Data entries
= = = = = = =

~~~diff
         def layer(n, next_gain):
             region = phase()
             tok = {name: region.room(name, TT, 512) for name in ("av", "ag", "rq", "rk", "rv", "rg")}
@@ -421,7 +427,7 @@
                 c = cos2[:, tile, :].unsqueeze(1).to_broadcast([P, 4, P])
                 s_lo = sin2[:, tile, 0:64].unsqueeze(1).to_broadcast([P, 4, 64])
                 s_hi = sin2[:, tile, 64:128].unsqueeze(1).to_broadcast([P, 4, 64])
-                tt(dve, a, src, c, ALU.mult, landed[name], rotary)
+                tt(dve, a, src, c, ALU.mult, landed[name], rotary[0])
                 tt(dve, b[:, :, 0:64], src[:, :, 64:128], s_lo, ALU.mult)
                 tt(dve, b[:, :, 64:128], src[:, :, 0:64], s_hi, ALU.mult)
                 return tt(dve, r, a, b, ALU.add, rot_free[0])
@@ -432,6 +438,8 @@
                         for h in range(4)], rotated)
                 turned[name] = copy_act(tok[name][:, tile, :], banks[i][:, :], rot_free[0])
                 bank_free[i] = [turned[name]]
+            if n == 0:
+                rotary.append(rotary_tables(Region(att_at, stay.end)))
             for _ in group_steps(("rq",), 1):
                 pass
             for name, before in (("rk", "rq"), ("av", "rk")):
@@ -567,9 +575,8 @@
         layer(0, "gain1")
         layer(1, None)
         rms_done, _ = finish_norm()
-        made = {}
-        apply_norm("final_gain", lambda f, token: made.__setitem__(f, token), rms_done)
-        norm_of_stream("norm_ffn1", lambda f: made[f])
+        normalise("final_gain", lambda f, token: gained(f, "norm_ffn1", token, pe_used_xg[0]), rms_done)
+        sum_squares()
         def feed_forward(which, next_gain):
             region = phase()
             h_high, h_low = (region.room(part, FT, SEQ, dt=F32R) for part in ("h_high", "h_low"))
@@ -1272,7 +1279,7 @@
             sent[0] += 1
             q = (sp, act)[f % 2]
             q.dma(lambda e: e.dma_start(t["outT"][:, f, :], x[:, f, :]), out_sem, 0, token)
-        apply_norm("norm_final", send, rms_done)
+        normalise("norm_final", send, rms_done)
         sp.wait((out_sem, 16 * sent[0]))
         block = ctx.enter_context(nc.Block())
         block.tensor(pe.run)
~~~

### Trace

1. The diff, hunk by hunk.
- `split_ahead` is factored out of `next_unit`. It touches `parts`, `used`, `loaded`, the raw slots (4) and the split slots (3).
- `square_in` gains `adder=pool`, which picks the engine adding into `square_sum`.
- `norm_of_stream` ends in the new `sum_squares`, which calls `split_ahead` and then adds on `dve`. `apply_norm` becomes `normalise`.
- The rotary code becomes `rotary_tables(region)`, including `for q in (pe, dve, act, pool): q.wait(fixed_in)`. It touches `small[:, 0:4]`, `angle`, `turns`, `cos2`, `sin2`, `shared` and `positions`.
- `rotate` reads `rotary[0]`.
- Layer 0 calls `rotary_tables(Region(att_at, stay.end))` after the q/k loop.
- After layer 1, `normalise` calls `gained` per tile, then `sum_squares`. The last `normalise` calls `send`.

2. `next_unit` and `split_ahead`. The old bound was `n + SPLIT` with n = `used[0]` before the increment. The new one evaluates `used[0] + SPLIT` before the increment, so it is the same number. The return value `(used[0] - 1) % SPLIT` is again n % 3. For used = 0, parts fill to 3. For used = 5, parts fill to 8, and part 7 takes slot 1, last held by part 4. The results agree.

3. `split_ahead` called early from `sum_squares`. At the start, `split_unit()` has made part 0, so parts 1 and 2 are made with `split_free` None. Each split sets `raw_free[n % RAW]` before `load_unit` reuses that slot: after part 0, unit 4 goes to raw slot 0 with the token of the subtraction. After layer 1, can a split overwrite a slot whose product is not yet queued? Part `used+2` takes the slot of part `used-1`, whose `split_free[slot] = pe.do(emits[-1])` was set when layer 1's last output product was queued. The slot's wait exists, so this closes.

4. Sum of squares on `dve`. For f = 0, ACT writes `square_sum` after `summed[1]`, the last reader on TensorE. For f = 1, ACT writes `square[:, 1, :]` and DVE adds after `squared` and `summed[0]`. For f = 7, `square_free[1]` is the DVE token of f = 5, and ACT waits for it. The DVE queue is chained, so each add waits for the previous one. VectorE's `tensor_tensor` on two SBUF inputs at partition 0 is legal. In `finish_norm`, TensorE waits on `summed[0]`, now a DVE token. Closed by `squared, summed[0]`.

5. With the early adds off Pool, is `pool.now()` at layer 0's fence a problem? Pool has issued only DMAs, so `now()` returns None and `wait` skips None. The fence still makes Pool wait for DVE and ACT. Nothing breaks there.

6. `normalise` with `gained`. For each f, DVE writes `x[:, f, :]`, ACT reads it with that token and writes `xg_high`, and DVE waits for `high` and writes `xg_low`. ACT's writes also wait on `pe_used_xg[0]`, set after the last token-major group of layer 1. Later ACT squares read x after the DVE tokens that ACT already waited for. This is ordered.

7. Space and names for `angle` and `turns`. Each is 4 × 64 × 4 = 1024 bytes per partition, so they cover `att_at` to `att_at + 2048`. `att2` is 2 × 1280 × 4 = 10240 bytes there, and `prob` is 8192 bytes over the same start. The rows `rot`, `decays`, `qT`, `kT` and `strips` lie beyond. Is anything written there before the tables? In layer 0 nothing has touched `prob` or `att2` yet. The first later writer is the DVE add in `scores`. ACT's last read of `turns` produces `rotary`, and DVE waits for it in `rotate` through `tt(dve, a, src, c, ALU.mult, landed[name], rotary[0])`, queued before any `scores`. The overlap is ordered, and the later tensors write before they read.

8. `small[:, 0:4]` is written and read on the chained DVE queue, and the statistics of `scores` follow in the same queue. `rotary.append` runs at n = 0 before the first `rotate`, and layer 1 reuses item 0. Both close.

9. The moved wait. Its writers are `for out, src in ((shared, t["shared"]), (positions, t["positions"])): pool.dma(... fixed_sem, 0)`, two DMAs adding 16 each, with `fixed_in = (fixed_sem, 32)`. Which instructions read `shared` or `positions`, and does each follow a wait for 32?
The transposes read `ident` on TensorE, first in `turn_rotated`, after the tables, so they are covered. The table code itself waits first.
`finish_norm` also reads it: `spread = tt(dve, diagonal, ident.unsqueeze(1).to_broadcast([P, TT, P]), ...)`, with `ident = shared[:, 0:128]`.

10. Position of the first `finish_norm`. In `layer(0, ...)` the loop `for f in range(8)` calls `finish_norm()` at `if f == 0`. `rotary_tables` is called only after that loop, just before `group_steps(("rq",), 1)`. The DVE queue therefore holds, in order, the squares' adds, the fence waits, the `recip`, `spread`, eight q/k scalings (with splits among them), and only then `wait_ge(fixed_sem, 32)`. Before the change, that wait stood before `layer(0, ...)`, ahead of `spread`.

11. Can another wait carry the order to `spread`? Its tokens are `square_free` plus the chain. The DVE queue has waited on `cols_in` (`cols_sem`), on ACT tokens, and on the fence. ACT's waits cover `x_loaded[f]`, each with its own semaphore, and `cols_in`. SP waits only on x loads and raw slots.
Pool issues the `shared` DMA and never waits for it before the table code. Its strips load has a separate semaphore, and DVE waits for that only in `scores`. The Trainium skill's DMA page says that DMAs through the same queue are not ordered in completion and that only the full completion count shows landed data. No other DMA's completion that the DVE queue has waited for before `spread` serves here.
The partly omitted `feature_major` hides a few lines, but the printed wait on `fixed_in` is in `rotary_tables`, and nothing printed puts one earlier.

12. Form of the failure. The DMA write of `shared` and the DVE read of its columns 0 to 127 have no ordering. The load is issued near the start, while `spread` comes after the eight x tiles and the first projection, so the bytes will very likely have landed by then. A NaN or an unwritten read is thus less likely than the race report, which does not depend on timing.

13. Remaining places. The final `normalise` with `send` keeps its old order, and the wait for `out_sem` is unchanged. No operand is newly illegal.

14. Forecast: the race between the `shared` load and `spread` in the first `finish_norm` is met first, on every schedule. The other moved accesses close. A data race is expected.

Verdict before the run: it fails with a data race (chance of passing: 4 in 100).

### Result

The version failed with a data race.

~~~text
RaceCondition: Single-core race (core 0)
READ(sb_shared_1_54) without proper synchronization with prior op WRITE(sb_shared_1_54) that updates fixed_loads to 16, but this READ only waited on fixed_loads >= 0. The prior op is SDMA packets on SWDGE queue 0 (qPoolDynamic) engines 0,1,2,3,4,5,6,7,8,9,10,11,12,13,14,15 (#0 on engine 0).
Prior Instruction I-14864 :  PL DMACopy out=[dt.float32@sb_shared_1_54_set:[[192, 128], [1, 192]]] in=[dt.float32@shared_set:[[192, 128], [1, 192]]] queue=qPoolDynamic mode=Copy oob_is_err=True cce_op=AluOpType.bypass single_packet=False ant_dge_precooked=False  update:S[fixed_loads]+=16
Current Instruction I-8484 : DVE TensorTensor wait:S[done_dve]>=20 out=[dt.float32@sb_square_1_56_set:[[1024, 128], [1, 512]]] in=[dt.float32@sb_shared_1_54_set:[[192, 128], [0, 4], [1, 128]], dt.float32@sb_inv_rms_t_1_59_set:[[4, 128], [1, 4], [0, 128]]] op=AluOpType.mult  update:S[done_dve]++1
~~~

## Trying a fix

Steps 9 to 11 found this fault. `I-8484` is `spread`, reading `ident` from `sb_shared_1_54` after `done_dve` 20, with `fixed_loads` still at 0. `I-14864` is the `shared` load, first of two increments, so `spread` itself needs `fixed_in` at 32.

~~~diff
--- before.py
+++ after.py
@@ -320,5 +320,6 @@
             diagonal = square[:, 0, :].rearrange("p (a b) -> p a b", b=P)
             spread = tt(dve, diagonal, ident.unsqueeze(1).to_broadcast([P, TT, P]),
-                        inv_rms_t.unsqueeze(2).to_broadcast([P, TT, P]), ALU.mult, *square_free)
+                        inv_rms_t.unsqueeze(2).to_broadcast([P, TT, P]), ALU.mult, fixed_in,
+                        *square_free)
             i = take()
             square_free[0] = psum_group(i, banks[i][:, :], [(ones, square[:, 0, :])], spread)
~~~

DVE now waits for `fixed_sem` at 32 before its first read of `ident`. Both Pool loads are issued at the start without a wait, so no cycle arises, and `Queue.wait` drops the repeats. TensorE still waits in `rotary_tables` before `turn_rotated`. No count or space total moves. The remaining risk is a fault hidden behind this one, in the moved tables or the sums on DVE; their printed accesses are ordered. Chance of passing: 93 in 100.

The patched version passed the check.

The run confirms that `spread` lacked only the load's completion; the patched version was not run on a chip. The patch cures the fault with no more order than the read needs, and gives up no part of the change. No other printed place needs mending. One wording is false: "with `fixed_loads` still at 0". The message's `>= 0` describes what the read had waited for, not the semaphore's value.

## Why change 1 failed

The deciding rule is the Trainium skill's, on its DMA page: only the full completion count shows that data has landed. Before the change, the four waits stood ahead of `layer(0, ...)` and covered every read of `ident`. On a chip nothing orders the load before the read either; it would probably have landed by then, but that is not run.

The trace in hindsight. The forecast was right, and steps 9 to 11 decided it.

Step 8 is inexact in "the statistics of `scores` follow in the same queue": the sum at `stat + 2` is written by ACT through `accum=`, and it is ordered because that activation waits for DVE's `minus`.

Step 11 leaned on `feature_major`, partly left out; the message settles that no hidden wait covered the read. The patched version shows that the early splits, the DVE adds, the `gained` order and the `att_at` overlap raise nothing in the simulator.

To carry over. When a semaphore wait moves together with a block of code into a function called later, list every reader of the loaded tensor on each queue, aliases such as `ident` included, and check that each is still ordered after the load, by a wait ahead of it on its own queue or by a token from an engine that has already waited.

= = = = = = =

About this exercise:
Filter the records down to the lines containing the word "queued", and copy those.

Answer for this exercise:
3. `split_ahead` called early from `sum_squares`. At the start, `split_unit()` has made part 0, so parts 1 and 2 are made with `split_free` None. Each split sets `raw_free[n % RAW]` before `load_unit` reuses that slot: after part 0, unit 4 goes to raw slot 0 with the token of the subtraction. After layer 1, can a split overwrite a slot whose product is not yet queued? Part `used+2` takes the slot of part `used-1`, whose `split_free[slot] = pe.do(emits[-1])` was set when layer 1's last output product was queued. The slot's wait exists, so this closes.
7. Space and names for `angle` and `turns`. Each is 4 × 64 × 4 = 1024 bytes per partition, so they cover `att_at` to `att_at + 2048`. `att2` is 2 × 1280 × 4 = 10240 bytes there, and `prob` is 8192 bytes over the same start. The rows `rot`, `decays`, `qT`, `kT` and `strips` lie beyond. Is anything written there before the tables? In layer 0 nothing has touched `prob` or `att2` yet. The first later writer is the DVE add in `scores`. ACT's last read of `turns` produces `rotary`, and DVE waits for it in `rotate` through `tt(dve, a, src, c, ALU.mult, landed[name], rotary[0])`, queued before any `scores`. The overlap is ordered, and the later tensors write before they read.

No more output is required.